[Stored records]

*** Block opens ***

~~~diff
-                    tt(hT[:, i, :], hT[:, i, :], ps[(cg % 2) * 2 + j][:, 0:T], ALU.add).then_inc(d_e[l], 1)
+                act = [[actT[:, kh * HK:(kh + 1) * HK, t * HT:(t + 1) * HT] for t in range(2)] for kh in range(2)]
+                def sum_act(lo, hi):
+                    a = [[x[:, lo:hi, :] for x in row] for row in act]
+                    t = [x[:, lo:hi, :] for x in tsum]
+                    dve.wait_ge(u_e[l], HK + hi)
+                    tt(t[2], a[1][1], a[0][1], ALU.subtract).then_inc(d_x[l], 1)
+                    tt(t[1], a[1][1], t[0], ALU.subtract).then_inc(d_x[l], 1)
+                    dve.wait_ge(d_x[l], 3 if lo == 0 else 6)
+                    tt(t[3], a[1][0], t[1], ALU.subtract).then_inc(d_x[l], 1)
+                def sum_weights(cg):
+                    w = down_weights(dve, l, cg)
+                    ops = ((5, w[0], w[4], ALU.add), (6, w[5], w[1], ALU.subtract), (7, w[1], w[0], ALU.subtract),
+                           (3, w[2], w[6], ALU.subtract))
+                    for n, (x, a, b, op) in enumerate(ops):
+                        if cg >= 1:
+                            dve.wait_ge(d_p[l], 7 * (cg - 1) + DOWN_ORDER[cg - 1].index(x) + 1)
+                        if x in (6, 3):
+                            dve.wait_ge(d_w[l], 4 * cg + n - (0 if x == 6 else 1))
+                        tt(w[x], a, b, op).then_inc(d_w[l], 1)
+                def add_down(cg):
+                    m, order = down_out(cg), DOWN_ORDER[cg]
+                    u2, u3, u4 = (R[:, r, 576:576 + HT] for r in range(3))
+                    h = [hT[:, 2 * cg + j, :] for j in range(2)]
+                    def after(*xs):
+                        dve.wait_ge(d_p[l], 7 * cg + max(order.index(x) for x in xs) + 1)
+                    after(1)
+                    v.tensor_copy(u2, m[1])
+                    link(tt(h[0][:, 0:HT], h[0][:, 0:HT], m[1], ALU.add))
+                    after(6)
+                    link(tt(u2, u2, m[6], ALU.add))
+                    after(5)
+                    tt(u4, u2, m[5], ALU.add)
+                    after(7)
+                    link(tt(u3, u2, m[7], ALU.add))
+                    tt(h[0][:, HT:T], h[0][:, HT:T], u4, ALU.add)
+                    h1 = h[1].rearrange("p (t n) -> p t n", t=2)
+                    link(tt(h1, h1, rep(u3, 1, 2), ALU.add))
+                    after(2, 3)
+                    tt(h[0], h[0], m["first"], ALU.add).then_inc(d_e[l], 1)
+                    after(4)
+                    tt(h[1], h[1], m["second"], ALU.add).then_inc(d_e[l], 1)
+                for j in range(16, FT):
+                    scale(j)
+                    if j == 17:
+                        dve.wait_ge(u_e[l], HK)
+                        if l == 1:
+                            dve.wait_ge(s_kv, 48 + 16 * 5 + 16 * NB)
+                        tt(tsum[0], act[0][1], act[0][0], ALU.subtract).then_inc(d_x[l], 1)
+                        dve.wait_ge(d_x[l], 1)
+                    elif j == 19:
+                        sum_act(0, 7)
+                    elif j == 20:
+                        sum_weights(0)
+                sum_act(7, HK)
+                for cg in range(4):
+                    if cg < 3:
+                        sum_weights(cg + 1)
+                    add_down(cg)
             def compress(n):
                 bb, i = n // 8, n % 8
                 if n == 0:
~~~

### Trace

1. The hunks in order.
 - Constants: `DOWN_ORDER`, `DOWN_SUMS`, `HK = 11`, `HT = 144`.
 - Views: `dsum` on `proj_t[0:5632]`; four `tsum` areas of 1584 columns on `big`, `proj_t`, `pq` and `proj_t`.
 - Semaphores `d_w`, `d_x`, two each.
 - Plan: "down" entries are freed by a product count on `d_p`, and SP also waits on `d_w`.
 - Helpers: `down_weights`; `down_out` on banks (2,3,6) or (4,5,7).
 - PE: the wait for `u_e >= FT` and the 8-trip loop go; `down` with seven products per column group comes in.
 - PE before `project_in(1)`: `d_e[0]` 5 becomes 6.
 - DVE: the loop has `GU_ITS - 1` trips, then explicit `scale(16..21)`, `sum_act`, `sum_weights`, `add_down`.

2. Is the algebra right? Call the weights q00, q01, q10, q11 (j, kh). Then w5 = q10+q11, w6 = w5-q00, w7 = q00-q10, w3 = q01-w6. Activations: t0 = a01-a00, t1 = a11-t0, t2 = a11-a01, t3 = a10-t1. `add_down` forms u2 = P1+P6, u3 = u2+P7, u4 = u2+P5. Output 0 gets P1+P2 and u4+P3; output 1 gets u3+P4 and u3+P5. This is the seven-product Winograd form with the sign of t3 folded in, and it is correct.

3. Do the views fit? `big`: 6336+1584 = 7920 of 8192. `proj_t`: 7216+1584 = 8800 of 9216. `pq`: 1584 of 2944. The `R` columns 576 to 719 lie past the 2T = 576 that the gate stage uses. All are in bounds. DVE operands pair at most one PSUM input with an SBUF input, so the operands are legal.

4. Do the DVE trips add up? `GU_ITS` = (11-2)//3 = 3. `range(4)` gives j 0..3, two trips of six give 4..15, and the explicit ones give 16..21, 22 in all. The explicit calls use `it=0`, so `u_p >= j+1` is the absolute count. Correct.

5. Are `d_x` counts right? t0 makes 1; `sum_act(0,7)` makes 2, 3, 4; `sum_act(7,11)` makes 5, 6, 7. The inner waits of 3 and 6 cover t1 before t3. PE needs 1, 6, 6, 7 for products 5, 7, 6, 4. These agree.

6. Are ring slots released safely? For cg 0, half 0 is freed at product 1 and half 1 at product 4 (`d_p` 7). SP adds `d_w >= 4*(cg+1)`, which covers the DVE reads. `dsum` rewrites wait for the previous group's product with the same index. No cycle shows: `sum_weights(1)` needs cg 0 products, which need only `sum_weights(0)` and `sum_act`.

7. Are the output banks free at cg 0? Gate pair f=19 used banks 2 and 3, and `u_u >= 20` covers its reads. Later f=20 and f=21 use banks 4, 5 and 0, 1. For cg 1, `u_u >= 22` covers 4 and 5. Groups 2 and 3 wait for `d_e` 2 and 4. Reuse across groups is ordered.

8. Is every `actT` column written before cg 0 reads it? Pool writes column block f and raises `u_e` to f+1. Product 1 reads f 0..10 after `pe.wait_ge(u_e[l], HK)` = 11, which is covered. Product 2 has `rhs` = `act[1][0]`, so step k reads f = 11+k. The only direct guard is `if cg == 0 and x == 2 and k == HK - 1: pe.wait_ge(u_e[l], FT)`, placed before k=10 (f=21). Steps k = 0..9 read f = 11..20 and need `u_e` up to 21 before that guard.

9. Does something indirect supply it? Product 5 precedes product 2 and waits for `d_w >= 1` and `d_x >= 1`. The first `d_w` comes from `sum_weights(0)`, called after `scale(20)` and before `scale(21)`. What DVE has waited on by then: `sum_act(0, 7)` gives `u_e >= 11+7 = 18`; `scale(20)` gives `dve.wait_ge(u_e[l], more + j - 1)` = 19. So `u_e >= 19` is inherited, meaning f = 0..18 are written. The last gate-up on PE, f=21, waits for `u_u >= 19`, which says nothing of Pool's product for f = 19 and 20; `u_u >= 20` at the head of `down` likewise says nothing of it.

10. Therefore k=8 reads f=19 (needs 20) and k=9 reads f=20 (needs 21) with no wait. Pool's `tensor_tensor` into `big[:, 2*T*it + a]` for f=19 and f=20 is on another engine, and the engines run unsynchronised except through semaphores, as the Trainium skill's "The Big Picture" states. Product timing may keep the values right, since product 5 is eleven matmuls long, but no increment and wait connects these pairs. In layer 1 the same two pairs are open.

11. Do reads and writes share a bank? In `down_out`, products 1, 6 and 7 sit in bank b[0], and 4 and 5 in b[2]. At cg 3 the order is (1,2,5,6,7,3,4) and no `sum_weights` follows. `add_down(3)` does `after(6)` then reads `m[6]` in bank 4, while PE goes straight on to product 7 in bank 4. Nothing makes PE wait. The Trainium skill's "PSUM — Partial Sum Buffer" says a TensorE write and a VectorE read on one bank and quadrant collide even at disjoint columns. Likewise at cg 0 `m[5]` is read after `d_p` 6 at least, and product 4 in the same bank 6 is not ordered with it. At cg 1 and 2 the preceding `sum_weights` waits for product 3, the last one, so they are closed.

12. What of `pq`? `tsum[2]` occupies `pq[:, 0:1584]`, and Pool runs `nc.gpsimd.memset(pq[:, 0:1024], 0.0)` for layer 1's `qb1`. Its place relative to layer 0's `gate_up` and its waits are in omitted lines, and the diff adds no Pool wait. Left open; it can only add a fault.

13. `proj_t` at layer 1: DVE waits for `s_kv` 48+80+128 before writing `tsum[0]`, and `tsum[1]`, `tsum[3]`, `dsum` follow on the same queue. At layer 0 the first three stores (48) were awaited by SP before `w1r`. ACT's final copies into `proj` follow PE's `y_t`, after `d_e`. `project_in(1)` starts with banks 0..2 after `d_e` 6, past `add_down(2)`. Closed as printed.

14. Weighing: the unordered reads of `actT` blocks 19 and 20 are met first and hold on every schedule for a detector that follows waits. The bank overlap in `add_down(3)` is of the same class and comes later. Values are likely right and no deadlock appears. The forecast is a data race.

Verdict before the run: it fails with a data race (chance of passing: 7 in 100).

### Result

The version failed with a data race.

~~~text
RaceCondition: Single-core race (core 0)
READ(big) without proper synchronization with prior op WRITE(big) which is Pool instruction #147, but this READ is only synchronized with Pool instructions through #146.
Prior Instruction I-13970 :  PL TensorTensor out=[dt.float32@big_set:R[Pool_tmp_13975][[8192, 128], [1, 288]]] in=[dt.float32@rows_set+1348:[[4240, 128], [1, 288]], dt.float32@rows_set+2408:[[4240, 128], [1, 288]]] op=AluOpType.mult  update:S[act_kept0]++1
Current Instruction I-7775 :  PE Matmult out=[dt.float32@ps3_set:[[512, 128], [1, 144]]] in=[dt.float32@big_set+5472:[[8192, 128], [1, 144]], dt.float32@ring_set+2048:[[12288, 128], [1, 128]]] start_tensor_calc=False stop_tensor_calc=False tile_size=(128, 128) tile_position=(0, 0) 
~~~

*** Block closes ***

§ WHAT IS BEING ASKED
Look through the entries. Copy out each line with "freed" in it.

§ ANSWER FOR THE TASK
 - Plan: "down" entries are freed by a product count on `d_p`, and SP also waits on `d_w`.
6. Are ring slots released safely? For cg 0, half 0 is freed at product 1 and half 1 at product 4 (`d_p` 7). SP adds `d_w >= 4*(cg+1)`, which covers the DVE reads. `dsum` rewrites wait for the previous group's product with the same index. No cycle shows: `sum_weights(1)` needs cg 0 products, which need only `sum_weights(0)` and `sum_act`.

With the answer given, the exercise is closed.